Take every line from the listing below that includes "build" and copy it.

Exercise materials:
□ □ □ □

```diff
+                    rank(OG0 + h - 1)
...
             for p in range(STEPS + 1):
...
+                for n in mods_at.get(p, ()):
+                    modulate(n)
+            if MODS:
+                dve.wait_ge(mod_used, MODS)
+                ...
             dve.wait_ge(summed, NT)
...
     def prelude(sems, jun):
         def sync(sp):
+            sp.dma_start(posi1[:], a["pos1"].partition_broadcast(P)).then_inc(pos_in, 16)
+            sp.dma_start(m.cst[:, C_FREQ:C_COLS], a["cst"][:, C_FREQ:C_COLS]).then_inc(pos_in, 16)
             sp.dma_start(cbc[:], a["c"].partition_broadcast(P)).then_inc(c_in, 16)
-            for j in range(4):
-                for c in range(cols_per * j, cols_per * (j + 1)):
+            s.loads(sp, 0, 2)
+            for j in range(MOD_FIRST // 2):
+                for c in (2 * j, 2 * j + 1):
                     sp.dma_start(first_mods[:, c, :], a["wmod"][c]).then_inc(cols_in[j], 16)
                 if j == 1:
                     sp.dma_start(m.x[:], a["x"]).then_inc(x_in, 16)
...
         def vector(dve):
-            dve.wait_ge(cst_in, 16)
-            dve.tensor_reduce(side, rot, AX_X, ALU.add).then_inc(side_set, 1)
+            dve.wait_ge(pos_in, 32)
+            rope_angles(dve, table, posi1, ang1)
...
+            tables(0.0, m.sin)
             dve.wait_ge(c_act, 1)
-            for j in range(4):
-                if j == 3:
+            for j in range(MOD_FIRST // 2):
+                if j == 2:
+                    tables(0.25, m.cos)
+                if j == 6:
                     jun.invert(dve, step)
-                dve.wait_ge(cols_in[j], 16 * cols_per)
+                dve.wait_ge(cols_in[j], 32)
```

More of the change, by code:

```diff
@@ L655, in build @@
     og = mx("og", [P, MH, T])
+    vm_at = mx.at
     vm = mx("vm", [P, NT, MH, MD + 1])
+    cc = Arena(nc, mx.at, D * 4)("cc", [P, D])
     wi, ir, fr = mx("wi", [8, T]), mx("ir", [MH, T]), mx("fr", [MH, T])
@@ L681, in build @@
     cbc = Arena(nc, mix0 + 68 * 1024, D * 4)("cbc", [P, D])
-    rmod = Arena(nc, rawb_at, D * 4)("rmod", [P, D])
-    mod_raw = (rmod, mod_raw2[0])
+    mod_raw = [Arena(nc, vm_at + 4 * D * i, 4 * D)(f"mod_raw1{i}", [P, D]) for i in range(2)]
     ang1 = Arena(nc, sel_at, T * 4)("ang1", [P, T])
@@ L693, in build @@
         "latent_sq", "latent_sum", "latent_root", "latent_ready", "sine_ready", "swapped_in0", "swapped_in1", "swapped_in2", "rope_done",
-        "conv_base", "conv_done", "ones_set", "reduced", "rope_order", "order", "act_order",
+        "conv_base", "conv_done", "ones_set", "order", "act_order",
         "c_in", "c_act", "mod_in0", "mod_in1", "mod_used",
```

□ □ □ □

Problem solution:
@@ L655, in build @@
@@ L681, in build @@
@@ L693, in build @@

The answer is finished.